**About this task**
Instruction for the entries that follow: retype exactly the lines from the line with "[P, RING, UNIT])" to the line with "# ... lines 199 to 202 left out", both included, and omit all others.

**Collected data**
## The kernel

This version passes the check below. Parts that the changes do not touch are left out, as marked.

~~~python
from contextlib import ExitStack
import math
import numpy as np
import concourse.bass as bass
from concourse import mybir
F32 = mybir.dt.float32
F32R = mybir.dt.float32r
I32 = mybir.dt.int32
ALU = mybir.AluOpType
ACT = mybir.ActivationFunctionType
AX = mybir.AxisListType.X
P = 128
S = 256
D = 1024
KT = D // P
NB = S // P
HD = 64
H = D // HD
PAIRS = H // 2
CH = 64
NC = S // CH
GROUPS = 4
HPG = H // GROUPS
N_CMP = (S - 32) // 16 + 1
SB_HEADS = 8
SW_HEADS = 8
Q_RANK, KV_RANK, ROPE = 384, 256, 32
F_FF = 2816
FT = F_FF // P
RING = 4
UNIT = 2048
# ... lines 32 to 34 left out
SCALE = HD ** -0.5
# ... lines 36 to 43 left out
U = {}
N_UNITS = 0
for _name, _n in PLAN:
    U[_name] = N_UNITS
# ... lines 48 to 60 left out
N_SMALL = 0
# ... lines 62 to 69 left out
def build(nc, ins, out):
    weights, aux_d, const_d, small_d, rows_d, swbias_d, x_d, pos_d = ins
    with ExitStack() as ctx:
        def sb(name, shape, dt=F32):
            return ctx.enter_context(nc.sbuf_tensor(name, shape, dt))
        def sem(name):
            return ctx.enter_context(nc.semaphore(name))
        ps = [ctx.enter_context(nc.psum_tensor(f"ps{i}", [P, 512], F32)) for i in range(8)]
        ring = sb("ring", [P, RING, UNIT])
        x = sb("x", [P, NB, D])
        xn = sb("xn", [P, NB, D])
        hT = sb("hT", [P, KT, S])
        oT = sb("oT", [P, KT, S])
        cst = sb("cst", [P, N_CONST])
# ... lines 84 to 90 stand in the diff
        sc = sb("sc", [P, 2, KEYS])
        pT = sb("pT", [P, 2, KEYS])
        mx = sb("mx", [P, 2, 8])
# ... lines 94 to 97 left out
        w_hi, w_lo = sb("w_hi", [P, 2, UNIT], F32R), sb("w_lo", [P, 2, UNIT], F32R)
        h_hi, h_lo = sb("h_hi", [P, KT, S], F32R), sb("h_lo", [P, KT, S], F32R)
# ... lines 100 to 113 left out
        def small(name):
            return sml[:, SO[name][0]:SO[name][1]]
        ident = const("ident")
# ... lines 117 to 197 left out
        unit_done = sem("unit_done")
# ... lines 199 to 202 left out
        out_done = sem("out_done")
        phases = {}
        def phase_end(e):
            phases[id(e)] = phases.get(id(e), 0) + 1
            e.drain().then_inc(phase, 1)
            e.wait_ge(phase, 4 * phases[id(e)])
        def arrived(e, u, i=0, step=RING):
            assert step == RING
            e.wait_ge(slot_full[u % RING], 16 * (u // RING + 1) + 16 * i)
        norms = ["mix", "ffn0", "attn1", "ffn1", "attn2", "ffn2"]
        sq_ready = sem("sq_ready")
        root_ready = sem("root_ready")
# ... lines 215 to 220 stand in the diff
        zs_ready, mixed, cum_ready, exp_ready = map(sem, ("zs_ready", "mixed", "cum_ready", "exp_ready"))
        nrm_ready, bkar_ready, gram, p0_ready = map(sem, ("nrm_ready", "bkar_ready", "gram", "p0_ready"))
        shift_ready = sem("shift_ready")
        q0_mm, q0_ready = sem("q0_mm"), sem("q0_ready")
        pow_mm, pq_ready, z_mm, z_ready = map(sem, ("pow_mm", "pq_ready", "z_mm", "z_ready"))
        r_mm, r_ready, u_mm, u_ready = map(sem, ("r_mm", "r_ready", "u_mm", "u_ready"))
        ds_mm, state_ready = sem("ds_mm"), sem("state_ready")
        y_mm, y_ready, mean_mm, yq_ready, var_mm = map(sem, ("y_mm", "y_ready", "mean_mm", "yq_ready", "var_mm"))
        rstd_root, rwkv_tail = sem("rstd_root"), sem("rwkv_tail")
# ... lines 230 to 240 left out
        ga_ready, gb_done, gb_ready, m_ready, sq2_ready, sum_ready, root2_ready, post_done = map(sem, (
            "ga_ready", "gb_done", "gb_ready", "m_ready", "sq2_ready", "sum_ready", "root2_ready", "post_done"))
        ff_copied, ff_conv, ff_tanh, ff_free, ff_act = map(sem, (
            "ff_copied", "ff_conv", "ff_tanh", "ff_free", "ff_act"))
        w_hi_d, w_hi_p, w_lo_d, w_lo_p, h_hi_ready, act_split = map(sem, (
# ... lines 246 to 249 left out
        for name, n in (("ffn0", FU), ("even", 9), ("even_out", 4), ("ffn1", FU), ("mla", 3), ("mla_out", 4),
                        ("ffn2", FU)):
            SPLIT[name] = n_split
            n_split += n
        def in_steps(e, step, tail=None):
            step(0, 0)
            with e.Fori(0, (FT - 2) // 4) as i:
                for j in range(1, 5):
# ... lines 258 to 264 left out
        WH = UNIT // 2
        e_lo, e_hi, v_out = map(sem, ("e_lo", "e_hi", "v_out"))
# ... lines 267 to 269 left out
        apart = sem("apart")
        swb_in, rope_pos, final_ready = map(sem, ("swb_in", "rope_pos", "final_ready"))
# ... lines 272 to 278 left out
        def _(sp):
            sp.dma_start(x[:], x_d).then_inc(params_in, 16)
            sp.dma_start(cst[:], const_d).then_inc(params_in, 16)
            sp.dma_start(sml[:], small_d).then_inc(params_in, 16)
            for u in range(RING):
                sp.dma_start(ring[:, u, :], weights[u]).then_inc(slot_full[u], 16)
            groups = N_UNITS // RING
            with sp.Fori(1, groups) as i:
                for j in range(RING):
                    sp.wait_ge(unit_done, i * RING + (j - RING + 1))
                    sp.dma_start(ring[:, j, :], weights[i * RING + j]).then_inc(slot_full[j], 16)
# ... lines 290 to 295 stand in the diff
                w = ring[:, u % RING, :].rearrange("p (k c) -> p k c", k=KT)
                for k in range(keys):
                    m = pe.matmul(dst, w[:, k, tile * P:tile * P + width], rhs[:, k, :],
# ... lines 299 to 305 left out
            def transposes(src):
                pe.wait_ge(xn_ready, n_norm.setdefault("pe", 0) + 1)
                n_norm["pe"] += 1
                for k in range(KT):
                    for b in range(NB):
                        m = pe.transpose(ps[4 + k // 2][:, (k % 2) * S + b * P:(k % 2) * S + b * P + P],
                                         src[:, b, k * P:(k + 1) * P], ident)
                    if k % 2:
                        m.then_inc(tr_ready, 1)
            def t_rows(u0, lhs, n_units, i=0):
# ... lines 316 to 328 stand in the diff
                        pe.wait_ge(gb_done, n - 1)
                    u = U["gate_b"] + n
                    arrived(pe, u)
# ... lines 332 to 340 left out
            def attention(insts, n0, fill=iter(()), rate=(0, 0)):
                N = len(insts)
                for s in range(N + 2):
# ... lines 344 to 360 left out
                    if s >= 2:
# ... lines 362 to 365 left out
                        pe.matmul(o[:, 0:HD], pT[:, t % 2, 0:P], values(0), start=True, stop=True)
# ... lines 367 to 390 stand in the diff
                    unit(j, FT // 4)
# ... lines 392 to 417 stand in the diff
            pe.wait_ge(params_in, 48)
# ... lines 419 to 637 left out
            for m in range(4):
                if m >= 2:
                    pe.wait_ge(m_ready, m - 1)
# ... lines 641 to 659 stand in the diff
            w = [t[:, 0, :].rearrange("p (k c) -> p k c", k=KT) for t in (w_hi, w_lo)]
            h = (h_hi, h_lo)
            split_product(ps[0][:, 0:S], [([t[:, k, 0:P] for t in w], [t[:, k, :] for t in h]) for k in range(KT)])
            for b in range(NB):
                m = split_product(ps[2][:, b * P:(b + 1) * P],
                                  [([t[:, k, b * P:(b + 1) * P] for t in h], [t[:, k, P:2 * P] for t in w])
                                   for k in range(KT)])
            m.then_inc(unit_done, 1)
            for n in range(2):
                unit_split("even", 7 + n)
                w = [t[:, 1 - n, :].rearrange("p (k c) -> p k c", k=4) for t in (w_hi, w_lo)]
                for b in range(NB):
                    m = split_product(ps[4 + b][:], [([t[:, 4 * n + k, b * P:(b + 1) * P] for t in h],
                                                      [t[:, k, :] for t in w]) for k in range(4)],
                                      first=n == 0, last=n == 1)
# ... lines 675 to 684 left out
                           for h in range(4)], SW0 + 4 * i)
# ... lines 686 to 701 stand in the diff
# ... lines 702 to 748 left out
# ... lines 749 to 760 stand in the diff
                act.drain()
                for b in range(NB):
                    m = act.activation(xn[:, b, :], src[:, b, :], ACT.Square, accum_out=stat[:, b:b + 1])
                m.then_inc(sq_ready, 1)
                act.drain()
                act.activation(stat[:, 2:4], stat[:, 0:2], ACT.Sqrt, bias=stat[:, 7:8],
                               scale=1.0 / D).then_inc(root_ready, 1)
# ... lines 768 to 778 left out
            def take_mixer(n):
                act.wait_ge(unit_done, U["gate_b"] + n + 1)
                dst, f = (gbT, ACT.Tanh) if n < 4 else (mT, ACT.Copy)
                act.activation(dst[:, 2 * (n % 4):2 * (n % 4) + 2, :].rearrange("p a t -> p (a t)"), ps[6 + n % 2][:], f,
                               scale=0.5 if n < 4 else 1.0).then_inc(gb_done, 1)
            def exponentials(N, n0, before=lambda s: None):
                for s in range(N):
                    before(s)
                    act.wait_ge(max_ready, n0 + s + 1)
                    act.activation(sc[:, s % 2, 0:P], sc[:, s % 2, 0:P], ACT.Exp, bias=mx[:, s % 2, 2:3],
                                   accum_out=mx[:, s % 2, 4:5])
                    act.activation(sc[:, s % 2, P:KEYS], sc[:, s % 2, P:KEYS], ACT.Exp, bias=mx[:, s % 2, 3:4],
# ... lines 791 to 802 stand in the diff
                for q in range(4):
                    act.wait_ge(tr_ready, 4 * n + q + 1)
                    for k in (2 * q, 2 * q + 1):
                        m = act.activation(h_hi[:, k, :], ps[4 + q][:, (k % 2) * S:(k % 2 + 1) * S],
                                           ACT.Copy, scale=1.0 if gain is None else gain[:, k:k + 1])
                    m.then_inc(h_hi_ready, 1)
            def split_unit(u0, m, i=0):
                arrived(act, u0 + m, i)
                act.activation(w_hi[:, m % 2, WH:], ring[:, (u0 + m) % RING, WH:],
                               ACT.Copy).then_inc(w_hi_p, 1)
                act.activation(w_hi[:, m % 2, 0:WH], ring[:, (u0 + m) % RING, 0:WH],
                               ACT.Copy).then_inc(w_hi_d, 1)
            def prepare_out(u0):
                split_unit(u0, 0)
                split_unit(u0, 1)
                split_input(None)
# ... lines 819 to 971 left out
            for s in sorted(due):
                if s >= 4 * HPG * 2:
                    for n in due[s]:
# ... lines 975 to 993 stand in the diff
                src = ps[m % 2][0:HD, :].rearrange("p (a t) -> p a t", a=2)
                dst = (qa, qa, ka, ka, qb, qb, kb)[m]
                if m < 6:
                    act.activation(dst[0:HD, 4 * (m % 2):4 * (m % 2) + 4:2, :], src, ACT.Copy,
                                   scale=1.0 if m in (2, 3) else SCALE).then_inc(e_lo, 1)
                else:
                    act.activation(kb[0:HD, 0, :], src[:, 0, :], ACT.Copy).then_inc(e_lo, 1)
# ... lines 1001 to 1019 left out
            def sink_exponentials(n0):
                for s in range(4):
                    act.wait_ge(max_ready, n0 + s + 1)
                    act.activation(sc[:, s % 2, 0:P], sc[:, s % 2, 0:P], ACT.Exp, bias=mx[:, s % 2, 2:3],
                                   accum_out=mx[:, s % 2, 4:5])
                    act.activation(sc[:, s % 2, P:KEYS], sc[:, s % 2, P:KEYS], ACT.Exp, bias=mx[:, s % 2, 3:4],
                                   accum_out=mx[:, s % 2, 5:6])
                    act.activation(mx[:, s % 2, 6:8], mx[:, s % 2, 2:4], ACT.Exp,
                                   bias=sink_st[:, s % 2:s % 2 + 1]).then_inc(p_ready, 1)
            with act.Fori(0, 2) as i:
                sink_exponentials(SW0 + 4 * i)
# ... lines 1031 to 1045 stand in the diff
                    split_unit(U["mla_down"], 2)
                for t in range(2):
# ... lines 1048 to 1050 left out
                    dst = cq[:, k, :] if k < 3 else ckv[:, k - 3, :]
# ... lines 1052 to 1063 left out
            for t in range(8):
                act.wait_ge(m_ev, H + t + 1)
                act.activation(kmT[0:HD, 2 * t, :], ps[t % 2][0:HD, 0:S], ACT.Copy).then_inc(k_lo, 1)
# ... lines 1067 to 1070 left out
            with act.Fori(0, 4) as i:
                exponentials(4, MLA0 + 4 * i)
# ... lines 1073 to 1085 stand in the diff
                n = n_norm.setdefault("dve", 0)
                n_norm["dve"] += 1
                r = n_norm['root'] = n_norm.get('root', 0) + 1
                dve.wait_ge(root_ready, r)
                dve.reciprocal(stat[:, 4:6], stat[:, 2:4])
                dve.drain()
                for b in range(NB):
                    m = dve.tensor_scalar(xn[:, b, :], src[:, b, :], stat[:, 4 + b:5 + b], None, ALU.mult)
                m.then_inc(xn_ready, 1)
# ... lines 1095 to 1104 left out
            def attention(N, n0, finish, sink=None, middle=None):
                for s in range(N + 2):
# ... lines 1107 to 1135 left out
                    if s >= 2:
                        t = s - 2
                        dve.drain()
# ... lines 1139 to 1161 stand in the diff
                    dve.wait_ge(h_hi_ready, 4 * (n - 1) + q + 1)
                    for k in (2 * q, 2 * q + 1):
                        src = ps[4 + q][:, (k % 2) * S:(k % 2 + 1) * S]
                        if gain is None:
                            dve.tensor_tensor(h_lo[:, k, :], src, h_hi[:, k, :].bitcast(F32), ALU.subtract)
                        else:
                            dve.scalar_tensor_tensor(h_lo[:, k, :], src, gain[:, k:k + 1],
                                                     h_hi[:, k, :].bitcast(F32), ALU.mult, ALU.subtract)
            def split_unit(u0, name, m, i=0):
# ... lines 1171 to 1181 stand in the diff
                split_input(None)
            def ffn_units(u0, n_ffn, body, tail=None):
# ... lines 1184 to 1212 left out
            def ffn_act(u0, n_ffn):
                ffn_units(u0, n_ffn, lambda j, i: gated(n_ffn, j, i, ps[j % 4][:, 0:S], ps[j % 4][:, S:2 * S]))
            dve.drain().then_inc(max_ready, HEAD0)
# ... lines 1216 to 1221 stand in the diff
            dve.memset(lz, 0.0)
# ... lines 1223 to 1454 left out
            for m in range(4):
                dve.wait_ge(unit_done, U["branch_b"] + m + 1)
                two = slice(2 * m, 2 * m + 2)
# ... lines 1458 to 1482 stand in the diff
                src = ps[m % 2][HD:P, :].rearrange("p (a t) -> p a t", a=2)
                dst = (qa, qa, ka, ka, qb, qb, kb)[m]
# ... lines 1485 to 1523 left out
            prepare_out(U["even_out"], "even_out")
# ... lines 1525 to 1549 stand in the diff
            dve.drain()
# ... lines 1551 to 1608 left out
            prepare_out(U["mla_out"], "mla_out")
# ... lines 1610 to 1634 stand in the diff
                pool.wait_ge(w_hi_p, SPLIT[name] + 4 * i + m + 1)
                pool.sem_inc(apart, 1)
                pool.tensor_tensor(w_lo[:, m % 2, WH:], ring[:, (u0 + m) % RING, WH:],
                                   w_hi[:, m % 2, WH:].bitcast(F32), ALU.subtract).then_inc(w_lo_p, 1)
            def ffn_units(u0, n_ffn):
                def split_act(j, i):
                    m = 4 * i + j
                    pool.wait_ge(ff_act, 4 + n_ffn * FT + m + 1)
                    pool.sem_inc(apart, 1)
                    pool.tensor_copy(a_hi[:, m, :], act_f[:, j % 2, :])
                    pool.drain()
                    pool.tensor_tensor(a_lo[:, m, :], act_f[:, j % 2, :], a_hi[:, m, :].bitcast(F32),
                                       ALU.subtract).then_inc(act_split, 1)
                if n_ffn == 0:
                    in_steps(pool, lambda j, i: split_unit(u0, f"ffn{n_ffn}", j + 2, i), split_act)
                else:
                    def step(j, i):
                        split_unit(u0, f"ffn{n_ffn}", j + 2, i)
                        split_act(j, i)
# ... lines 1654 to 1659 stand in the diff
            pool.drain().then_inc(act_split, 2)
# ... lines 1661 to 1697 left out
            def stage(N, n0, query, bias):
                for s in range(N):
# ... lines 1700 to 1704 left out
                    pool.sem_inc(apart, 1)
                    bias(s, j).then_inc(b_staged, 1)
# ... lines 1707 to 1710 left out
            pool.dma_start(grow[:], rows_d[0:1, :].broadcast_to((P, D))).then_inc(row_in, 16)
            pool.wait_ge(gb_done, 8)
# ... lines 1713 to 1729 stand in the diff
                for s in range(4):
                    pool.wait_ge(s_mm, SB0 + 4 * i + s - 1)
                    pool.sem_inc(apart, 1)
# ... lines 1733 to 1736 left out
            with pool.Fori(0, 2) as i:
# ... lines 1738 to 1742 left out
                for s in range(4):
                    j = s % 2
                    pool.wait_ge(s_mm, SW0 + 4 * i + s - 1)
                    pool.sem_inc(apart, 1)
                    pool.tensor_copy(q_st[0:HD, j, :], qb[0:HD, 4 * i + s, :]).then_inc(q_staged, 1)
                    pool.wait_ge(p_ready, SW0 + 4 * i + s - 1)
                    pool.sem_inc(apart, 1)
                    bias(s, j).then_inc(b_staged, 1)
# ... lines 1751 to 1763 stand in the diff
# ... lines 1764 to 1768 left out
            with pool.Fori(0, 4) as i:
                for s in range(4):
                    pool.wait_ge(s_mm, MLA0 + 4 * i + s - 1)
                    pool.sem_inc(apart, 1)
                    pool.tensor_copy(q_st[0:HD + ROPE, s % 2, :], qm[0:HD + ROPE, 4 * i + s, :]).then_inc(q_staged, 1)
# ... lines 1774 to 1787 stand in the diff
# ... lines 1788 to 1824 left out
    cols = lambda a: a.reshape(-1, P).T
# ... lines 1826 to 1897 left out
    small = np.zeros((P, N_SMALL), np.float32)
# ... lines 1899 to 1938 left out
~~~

**Answer**
        ring = sb("ring", [P, RING, UNIT])
        x = sb("x", [P, NB, D])
        xn = sb("xn", [P, NB, D])
        hT = sb("hT", [P, KT, S])
        oT = sb("oT", [P, KT, S])
        cst = sb("cst", [P, N_CONST])
# ... lines 84 to 90 stand in the diff
        sc = sb("sc", [P, 2, KEYS])
        pT = sb("pT", [P, 2, KEYS])
        mx = sb("mx", [P, 2, 8])
# ... lines 94 to 97 left out
        w_hi, w_lo = sb("w_hi", [P, 2, UNIT], F32R), sb("w_lo", [P, 2, UNIT], F32R)
        h_hi, h_lo = sb("h_hi", [P, KT, S], F32R), sb("h_lo", [P, KT, S], F32R)
# ... lines 100 to 113 left out
        def small(name):
            return sml[:, SO[name][0]:SO[name][1]]
        ident = const("ident")
# ... lines 117 to 197 left out
        unit_done = sem("unit_done")
# ... lines 199 to 202 left out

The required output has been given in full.